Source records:
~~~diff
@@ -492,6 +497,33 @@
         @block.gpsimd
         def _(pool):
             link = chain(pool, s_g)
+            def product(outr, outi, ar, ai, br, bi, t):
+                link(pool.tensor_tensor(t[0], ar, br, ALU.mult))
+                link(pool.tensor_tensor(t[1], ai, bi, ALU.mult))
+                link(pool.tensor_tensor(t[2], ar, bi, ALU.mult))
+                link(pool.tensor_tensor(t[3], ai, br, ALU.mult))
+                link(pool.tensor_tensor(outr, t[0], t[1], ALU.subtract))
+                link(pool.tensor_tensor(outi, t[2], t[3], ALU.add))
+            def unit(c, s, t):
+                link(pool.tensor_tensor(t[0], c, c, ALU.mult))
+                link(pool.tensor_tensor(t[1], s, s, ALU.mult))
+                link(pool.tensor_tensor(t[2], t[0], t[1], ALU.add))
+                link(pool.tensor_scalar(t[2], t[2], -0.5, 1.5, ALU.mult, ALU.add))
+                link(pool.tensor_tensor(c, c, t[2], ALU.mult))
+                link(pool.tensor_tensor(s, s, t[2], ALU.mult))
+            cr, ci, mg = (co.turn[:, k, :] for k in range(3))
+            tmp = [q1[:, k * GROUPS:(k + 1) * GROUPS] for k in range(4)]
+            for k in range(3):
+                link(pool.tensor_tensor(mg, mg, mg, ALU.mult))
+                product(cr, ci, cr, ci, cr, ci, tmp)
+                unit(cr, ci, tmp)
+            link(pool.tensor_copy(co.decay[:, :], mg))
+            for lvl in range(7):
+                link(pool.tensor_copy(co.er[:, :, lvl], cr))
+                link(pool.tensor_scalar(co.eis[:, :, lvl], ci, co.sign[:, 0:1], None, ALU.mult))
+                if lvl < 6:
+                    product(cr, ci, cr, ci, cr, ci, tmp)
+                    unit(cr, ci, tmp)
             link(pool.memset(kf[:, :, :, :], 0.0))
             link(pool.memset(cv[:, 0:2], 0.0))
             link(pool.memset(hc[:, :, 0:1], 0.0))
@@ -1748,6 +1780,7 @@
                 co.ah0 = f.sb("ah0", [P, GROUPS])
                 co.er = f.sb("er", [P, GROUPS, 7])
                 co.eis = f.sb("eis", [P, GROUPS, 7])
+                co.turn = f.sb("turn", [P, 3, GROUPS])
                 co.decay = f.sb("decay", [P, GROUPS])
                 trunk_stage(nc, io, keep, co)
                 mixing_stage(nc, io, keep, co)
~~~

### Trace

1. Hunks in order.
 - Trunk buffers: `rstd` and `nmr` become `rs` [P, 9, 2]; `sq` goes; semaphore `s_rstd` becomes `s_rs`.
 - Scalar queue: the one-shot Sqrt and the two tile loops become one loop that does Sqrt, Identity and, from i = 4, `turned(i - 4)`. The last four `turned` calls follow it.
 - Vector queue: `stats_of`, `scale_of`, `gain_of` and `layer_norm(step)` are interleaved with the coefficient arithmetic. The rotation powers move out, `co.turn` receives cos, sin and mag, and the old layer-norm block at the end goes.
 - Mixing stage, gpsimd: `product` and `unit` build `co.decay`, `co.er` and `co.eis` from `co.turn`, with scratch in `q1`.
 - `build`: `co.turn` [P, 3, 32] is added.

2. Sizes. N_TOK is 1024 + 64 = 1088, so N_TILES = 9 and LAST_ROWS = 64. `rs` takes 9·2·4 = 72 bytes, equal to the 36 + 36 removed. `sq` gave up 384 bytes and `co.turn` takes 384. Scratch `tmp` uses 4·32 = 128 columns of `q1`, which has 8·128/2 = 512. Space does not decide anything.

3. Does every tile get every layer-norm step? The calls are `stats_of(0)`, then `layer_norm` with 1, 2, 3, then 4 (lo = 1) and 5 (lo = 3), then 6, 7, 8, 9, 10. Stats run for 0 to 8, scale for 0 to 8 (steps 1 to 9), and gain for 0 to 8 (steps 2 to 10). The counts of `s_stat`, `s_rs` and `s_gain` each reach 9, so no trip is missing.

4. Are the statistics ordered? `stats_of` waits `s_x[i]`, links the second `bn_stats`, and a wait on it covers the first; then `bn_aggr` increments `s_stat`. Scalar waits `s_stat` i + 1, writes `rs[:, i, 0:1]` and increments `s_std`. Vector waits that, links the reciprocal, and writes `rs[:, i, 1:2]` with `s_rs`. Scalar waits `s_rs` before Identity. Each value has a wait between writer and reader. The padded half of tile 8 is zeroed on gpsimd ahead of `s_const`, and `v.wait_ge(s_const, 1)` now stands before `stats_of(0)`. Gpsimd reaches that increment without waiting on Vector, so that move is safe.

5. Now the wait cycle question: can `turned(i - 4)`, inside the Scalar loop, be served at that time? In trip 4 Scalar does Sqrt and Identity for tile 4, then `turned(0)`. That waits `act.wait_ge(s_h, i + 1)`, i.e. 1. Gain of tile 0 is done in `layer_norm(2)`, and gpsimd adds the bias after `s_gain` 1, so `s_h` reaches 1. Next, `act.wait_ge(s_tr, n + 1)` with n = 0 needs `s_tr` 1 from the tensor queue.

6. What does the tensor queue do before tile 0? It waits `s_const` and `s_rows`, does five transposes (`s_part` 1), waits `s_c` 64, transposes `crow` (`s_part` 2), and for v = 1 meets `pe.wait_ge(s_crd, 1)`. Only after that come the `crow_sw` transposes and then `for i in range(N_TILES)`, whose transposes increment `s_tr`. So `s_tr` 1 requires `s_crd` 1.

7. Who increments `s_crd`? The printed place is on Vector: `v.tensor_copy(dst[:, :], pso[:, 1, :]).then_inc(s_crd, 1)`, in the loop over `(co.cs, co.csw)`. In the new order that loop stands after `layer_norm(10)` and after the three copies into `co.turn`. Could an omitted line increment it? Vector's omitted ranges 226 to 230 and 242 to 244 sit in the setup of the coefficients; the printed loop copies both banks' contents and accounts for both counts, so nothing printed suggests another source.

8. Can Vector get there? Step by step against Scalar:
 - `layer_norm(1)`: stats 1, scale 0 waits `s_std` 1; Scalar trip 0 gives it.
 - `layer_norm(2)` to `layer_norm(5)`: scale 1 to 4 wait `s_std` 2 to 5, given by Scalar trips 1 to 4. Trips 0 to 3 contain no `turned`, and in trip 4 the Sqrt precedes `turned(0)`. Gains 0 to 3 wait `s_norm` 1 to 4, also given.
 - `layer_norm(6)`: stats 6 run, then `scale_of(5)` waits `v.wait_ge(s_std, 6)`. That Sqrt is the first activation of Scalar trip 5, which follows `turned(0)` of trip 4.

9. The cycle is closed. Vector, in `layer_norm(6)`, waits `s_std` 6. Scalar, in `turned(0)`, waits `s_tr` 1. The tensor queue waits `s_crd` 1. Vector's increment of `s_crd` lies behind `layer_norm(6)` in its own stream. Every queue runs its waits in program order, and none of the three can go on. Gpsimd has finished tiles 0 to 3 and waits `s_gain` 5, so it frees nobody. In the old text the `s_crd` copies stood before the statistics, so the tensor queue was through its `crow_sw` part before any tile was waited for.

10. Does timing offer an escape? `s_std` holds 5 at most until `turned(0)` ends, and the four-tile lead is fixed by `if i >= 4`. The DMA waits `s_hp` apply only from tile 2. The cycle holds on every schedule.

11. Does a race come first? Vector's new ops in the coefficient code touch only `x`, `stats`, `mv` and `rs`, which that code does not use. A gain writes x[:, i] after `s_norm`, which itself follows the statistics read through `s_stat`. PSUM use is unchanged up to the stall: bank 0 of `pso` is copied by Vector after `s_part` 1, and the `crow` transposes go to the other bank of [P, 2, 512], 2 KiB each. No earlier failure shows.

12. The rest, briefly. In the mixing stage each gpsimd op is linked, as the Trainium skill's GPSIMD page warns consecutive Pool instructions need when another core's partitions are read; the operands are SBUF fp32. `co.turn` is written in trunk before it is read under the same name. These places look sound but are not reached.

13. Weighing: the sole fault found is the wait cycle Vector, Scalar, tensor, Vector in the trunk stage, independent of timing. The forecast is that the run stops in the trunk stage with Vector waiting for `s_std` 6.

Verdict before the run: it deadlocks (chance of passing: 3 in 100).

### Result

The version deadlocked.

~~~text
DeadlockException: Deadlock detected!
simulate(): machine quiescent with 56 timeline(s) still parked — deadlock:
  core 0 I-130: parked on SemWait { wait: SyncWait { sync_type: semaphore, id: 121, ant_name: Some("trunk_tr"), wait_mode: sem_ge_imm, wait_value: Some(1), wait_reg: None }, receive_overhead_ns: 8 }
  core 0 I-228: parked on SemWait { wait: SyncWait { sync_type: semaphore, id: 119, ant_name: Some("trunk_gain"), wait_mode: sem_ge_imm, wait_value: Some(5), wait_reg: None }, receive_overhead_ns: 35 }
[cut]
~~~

TASK BRIEF:
Could you retype exactly the lines above, starting at the line that contains "0 gives it." and ending at the line that contains "6 run, then", and nothing more?

TASK RESPONSE:
 - `layer_norm(1)`: stats 1, scale 0 waits `s_std` 1; Scalar trip 0 gives it.
 - `layer_norm(2)` to `layer_norm(5)`: scale 1 to 4 wait `s_std` 2 to 5, given by Scalar trips 1 to 4. Trips 0 to 3 contain no `turned`, and in trip 4 the Sqrt precedes `turned(0)`. Gains 0 to 3 wait `s_norm` 1 to 4, also given.
 - `layer_norm(6)`: stats 6 run, then `scale_of(5)` waits `v.wait_ge(s_std, 6)`. That Sqrt is the first activation of Scalar trip 5, which follows `turned(0)` of trip 4.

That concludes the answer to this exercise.